What you will do ->
Transcribe each entry shown below with no difference from the original.

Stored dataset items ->

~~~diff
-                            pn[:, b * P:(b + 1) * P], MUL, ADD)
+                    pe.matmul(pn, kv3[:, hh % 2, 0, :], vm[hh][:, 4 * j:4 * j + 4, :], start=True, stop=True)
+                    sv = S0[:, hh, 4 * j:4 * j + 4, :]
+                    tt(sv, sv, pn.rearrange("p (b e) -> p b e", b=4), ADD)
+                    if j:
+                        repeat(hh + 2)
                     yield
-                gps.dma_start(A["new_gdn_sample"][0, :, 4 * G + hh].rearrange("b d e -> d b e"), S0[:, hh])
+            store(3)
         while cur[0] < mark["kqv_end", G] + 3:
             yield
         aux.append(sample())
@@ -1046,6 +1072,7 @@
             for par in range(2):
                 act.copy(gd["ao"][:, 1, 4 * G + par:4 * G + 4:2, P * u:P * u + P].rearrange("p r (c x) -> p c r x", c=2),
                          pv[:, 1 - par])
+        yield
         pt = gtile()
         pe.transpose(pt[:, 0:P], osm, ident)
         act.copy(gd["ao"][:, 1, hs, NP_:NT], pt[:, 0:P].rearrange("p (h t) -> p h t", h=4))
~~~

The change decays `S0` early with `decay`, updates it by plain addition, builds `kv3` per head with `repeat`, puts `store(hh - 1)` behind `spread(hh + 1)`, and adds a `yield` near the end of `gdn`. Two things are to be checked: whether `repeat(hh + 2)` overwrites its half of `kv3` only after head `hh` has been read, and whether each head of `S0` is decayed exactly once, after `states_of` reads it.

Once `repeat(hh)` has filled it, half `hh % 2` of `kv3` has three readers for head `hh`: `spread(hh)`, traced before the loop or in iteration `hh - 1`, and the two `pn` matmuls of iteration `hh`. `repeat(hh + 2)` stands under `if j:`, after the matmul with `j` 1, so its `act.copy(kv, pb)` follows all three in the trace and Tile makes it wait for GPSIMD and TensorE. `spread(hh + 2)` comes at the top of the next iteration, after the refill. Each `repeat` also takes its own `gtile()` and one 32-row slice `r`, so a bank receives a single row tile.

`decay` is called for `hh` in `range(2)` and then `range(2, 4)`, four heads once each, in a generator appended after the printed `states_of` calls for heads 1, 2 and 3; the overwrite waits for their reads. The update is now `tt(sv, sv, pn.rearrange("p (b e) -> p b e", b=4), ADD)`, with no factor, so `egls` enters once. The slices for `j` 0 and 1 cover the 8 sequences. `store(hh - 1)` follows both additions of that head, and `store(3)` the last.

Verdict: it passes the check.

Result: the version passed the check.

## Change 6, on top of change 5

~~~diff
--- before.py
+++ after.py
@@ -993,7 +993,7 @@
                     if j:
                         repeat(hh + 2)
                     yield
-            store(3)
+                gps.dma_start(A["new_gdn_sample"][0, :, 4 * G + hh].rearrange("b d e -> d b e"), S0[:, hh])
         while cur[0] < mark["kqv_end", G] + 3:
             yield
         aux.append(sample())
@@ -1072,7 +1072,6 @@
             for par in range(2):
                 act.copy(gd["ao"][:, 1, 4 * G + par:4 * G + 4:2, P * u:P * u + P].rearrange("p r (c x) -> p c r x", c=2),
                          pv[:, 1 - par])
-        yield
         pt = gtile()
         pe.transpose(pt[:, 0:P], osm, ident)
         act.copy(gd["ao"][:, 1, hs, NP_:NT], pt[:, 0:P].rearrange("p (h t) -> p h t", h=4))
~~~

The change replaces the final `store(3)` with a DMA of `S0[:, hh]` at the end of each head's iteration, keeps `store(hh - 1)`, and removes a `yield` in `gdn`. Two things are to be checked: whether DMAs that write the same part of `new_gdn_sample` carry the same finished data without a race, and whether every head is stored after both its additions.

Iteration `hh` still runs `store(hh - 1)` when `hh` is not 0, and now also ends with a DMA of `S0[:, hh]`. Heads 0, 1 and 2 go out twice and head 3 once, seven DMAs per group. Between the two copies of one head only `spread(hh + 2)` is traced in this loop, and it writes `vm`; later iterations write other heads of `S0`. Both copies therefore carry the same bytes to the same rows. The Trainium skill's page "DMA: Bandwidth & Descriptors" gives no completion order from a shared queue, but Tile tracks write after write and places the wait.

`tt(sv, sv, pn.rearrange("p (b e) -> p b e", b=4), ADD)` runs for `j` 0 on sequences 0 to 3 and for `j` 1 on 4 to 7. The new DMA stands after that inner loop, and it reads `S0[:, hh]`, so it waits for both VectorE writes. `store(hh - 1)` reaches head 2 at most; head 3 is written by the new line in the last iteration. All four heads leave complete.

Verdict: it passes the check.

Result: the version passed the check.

Task solution ->
~~~diff
-                            pn[:, b * P:(b + 1) * P], MUL, ADD)
+                    pe.matmul(pn, kv3[:, hh % 2, 0, :], vm[hh][:, 4 * j:4 * j + 4, :], start=True, stop=True)
+                    sv = S0[:, hh, 4 * j:4 * j + 4, :]
+                    tt(sv, sv, pn.rearrange("p (b e) -> p b e", b=4), ADD)
+                    if j:
+                        repeat(hh + 2)
                     yield
-                gps.dma_start(A["new_gdn_sample"][0, :, 4 * G + hh].rearrange("b d e -> d b e"), S0[:, hh])
+            store(3)
         while cur[0] < mark["kqv_end", G] + 3:
             yield
         aux.append(sample())
@@ -1046,6 +1072,7 @@
             for par in range(2):
                 act.copy(gd["ao"][:, 1, 4 * G + par:4 * G + 4:2, P * u:P * u + P].rearrange("p r (c x) -> p c r x", c=2),
                          pv[:, 1 - par])
+        yield
         pt = gtile()
         pe.transpose(pt[:, 0:P], osm, ident)
         act.copy(gd["ao"][:, 1, hs, NP_:NT], pt[:, 0:P].rearrange("p (h t) -> p h t", h=4))
~~~

The change decays `S0` early with `decay`, updates it by plain addition, builds `kv3` per head with `repeat`, puts `store(hh - 1)` behind `spread(hh + 1)`, and adds a `yield` near the end of `gdn`. Two things are to be checked: whether `repeat(hh + 2)` overwrites its half of `kv3` only after head `hh` has been read, and whether each head of `S0` is decayed exactly once, after `states_of` reads it.

Once `repeat(hh)` has filled it, half `hh % 2` of `kv3` has three readers for head `hh`: `spread(hh)`, traced before the loop or in iteration `hh - 1`, and the two `pn` matmuls of iteration `hh`. `repeat(hh + 2)` stands under `if j:`, after the matmul with `j` 1, so its `act.copy(kv, pb)` follows all three in the trace and Tile makes it wait for GPSIMD and TensorE. `spread(hh + 2)` comes at the top of the next iteration, after the refill. Each `repeat` also takes its own `gtile()` and one 32-row slice `r`, so a bank receives a single row tile.

`decay` is called for `hh` in `range(2)` and then `range(2, 4)`, four heads once each, in a generator appended after the printed `states_of` calls for heads 1, 2 and 3; the overwrite waits for their reads. The update is now `tt(sv, sv, pn.rearrange("p (b e) -> p b e", b=4), ADD)`, with no factor, so `egls` enters once. The slices for `j` 0 and 1 cover the 8 sequences. `store(hh - 1)` follows both additions of that head, and `store(3)` the last.

Verdict: it passes the check.

Result: the version passed the check.

## Change 6, on top of change 5

~~~diff
--- before.py
+++ after.py
@@ -993,7 +993,7 @@
                     if j:
                         repeat(hh + 2)
                     yield
-            store(3)
+                gps.dma_start(A["new_gdn_sample"][0, :, 4 * G + hh].rearrange("b d e -> d b e"), S0[:, hh])
         while cur[0] < mark["kqv_end", G] + 3:
             yield
         aux.append(sample())
@@ -1072,7 +1072,6 @@
             for par in range(2):
                 act.copy(gd["ao"][:, 1, 4 * G + par:4 * G + 4:2, P * u:P * u + P].rearrange("p r (c x) -> p c r x", c=2),
                          pv[:, 1 - par])
-        yield
         pt = gtile()
         pe.transpose(pt[:, 0:P], osm, ident)
         act.copy(gd["ao"][:, 1, hs, NP_:NT], pt[:, 0:P].rearrange("p (h t) -> p h t", h=4))
~~~

The change replaces the final `store(3)` with a DMA of `S0[:, hh]` at the end of each head's iteration, keeps `store(hh - 1)`, and removes a `yield` in `gdn`. Two things are to be checked: whether DMAs that write the same part of `new_gdn_sample` carry the same finished data without a race, and whether every head is stored after both its additions.

Iteration `hh` still runs `store(hh - 1)` when `hh` is not 0, and now also ends with a DMA of `S0[:, hh]`. Heads 0, 1 and 2 go out twice and head 3 once, seven DMAs per group. Between the two copies of one head only `spread(hh + 2)` is traced in this loop, and it writes `vm`; later iterations write other heads of `S0`. Both copies therefore carry the same bytes to the same rows. The Trainium skill's page "DMA: Bandwidth & Descriptors" gives no completion order from a shared queue, but Tile tracks write after write and places the wait.

`tt(sv, sv, pn.rearrange("p (b e) -> p b e", b=4), ADD)` runs for `j` 0 on sequences 0 to 3 and for `j` 1 on 4 to 7. The new DMA stands after that inner loop, and it reads `S0[:, hh]`, so it waits for both VectorE writes. `store(hh - 1)` reaches head 2 at most; head 3 is written by the new line in the last iteration. All four heads leave complete.

Verdict: it passes the check.

Result: the version passed the check.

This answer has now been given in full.